--- DATA ---
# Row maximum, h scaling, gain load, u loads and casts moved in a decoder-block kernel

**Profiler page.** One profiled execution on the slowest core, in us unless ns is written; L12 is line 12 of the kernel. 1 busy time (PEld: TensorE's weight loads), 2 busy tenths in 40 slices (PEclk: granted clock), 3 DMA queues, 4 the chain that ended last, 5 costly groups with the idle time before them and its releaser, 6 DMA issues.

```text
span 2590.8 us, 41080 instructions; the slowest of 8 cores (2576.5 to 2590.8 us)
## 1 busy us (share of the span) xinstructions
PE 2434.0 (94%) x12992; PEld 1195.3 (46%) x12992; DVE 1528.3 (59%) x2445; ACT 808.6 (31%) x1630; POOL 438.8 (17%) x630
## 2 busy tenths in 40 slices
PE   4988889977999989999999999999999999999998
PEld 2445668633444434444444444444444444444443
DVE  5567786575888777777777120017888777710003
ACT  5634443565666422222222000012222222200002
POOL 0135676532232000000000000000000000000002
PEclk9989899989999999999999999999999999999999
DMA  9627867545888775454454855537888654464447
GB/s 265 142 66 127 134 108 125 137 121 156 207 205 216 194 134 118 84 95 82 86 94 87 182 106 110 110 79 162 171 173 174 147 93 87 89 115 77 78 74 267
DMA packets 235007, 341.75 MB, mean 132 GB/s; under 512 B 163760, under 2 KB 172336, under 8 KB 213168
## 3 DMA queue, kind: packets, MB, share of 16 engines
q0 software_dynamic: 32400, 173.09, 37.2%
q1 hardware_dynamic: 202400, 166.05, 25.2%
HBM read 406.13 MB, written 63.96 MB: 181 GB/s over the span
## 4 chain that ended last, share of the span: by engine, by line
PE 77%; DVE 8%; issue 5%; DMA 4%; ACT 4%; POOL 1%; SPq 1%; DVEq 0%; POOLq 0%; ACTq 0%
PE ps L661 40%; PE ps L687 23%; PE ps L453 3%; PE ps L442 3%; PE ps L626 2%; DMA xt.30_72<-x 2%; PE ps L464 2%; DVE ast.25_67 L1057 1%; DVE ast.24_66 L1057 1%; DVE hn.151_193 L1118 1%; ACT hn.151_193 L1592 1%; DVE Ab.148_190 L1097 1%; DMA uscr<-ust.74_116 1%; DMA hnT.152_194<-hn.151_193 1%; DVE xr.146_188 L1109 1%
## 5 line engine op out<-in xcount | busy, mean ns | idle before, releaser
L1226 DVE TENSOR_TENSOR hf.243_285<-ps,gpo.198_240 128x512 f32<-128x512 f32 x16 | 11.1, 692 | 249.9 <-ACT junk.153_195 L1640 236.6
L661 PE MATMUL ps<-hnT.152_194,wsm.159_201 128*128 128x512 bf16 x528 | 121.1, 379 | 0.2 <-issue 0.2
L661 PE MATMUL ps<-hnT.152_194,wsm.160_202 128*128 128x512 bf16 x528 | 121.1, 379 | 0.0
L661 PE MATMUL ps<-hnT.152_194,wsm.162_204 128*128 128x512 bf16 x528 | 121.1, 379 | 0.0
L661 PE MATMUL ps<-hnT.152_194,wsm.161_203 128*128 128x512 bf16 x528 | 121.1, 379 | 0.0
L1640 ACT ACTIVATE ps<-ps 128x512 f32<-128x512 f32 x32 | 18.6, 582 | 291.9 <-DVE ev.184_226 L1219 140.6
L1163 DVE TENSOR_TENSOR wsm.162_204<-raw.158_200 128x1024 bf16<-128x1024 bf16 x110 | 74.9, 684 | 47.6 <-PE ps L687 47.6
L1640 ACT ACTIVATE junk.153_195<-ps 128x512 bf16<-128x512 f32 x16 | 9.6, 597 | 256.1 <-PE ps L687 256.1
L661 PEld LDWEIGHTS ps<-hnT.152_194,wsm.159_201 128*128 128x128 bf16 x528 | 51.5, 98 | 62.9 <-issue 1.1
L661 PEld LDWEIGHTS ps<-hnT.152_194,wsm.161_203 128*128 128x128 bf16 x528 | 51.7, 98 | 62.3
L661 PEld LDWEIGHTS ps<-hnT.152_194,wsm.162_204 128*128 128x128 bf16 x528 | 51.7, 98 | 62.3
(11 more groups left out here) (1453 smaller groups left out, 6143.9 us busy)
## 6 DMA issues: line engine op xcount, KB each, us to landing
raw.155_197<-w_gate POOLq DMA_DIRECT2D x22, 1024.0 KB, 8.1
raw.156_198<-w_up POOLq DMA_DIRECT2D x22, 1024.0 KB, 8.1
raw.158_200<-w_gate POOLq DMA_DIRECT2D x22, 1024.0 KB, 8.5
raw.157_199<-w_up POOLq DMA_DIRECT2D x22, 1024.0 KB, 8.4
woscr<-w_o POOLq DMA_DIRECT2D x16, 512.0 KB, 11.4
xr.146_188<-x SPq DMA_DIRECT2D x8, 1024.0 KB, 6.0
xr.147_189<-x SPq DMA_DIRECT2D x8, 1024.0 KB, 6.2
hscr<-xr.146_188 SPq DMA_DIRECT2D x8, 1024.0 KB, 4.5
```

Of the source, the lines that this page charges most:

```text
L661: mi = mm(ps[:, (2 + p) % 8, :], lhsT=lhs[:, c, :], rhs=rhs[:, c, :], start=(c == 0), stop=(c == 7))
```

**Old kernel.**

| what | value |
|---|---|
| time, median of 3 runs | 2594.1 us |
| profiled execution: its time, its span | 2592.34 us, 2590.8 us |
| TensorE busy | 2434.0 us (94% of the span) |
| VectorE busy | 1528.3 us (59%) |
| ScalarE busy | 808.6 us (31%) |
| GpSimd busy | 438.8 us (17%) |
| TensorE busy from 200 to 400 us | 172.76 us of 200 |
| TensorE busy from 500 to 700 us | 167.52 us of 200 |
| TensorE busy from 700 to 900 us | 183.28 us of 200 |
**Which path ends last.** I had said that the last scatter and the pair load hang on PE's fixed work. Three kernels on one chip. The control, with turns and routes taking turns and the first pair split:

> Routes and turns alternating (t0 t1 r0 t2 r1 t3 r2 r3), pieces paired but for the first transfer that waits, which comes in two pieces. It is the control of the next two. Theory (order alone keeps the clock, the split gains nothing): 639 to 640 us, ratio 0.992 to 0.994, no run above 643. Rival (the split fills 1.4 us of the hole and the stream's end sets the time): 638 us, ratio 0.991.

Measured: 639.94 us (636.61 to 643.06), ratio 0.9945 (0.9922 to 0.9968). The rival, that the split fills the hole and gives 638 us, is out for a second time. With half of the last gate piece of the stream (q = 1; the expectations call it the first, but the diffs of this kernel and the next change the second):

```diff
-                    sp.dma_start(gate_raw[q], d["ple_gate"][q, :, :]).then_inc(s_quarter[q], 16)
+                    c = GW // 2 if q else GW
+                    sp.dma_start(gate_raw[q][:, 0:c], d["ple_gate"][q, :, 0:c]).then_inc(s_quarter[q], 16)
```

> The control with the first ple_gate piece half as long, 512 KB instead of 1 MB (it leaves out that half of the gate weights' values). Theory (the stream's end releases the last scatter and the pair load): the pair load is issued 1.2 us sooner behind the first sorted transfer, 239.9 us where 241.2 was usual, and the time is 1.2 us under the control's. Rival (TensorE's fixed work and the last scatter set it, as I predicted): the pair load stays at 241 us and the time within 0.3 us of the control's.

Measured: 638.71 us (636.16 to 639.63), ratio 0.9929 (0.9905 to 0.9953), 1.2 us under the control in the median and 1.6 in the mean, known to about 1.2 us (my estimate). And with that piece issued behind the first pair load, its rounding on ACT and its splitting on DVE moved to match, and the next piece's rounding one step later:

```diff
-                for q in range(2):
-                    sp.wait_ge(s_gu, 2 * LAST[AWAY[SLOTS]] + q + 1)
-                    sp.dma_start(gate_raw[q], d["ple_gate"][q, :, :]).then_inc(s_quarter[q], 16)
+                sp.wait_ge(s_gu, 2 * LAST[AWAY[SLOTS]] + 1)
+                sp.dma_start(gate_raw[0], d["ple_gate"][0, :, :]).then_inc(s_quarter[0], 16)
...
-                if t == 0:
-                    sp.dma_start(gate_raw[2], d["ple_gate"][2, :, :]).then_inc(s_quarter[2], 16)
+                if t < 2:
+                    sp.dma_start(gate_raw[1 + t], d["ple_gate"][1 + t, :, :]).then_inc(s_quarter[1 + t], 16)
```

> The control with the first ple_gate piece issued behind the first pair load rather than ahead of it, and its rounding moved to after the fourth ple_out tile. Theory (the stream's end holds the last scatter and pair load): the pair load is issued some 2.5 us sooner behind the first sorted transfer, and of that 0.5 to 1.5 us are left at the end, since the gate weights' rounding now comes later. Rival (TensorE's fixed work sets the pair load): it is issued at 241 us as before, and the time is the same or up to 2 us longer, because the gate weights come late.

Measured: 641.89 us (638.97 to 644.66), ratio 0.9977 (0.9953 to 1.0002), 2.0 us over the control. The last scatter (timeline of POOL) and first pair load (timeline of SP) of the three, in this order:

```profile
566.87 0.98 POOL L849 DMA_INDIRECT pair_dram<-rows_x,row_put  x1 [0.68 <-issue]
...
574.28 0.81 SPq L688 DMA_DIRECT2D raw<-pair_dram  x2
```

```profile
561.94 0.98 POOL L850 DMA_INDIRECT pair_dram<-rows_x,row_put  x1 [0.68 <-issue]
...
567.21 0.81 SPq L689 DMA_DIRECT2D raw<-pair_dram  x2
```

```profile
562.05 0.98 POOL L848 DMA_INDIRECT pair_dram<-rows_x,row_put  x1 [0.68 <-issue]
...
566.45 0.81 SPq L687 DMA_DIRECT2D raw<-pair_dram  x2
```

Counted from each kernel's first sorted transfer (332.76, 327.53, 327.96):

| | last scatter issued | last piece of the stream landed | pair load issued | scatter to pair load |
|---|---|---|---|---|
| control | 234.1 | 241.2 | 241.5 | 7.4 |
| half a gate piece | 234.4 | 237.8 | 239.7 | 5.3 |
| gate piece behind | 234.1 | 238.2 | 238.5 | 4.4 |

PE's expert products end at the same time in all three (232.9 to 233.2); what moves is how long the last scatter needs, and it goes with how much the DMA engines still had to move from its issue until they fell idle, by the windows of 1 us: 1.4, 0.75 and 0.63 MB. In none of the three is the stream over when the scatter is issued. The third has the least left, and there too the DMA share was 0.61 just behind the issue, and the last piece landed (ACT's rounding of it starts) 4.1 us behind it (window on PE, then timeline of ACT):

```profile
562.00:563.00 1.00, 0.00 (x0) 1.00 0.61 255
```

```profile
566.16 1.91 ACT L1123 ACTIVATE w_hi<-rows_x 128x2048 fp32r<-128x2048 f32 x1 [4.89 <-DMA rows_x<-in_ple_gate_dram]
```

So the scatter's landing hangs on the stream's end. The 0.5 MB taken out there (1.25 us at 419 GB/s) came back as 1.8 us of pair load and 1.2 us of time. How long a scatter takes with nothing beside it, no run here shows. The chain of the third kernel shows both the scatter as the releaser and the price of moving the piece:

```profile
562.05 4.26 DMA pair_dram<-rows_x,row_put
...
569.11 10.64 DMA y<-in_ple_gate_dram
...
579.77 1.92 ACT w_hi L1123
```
---
EXERCISE GOAL: Filter the records for the word "xcount" and show every line that has it.

FINISHED TASK:
## 5 line engine op out<-in xcount | busy, mean ns | idle before, releaser
## 6 DMA issues: line engine op xcount, KB each, us to landing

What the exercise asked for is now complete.